• **TASK**
Below are some records; quote exactly the lines from the one that contains "j <= 2 else" through the one that contains "s=2, h=hf)[:, :, 1", inclusive, and no others.

[Stored items from a collection]
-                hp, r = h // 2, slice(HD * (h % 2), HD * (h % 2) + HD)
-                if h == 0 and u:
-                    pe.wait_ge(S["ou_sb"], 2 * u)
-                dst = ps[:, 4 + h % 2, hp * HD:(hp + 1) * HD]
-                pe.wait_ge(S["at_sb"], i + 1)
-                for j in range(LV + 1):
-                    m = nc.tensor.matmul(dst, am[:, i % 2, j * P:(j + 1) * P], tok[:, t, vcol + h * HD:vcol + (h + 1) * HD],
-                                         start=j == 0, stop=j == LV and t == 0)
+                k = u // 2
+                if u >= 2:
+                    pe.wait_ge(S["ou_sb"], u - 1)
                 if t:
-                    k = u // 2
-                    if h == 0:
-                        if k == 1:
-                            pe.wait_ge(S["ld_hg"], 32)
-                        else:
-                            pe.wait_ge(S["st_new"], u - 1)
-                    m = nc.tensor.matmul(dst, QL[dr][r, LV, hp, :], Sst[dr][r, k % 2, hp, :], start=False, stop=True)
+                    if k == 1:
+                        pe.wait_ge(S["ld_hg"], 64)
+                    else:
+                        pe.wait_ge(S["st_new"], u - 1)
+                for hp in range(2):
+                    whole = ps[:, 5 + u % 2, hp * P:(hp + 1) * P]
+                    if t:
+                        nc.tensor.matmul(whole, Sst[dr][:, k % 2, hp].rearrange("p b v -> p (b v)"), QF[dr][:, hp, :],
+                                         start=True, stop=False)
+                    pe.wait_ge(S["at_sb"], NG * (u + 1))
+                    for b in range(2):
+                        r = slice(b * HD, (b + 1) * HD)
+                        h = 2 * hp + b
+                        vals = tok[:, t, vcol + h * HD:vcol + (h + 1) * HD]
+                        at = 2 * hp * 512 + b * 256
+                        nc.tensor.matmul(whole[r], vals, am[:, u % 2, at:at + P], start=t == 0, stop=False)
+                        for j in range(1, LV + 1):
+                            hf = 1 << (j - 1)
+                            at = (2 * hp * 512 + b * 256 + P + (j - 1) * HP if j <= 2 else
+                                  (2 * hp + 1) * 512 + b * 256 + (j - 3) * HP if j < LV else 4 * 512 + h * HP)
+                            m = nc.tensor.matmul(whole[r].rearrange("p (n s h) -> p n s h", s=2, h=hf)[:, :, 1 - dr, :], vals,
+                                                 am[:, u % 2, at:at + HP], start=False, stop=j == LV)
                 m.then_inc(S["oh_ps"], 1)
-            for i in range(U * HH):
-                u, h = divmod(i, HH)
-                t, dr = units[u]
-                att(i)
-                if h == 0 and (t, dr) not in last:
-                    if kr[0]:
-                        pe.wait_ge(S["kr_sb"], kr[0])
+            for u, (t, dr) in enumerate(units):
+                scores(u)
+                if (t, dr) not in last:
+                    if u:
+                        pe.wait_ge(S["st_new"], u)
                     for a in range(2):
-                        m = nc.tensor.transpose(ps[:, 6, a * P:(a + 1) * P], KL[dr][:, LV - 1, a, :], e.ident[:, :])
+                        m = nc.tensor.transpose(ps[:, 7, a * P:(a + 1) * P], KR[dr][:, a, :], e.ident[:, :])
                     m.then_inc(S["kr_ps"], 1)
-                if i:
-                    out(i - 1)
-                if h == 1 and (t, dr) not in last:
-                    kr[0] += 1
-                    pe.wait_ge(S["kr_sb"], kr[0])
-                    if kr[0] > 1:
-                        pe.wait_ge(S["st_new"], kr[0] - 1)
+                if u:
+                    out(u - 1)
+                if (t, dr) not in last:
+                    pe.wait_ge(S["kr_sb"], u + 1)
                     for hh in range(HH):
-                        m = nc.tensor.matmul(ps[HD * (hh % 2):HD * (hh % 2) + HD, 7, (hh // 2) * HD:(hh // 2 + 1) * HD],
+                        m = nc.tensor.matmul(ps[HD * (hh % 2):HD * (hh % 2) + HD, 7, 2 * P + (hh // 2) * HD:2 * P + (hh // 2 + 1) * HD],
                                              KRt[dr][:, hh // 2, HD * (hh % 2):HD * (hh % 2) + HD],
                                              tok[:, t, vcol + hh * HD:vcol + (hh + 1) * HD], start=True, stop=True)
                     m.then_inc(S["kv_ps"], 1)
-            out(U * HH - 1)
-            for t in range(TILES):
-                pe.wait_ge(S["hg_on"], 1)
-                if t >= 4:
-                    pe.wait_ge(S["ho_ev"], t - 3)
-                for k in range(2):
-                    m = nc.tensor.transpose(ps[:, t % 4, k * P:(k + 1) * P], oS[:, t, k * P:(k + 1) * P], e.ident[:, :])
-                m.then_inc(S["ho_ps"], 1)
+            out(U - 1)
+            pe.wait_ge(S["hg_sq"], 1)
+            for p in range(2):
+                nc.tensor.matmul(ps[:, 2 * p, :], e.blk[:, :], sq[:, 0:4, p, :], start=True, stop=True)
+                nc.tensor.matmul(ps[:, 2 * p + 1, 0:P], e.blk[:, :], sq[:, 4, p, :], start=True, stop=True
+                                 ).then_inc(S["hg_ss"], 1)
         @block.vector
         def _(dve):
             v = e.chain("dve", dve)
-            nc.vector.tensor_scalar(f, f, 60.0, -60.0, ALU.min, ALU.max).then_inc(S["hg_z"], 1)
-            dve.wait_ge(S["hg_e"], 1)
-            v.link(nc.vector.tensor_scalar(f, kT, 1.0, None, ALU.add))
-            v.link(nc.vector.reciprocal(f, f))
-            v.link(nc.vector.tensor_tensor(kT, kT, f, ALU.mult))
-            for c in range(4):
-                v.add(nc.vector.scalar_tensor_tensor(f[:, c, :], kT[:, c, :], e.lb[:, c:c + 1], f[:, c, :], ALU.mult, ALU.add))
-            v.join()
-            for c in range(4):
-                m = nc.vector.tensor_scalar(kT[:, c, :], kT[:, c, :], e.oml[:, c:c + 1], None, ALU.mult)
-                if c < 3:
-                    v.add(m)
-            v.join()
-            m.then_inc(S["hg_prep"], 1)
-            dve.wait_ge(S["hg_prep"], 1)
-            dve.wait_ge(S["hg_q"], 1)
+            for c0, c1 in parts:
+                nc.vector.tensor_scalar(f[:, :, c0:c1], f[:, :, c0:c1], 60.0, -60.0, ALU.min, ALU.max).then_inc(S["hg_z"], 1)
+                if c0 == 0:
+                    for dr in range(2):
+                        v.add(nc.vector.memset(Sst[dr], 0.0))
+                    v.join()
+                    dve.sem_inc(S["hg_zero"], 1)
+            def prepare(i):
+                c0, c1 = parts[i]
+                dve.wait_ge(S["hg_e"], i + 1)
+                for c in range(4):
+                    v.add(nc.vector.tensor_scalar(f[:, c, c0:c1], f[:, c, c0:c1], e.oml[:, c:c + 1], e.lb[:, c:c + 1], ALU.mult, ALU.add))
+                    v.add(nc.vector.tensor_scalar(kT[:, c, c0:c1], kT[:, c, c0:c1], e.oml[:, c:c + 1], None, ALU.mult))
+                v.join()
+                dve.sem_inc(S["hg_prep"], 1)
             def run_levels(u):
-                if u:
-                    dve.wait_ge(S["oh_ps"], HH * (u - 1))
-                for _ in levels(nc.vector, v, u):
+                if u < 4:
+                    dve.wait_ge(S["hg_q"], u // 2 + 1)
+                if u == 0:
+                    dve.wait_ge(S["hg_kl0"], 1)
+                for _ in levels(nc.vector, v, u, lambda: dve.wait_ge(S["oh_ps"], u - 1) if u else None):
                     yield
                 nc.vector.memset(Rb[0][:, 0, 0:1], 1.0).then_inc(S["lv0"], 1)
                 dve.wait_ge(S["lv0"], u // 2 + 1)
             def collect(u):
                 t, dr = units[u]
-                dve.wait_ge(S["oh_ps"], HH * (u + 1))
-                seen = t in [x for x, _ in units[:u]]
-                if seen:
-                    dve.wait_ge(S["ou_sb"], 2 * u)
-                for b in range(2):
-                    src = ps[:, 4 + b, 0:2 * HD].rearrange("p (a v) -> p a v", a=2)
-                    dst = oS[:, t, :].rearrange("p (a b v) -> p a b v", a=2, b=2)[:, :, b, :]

• **ANSWER SECTION**
+                            at = (2 * hp * 512 + b * 256 + P + (j - 1) * HP if j <= 2 else
+                                  (2 * hp + 1) * 512 + b * 256 + (j - 3) * HP if j < LV else 4 * 512 + h * HP)
+                            m = nc.tensor.matmul(whole[r].rearrange("p (n s h) -> p n s h", s=2, h=hf)[:, :, 1 - dr, :], vals,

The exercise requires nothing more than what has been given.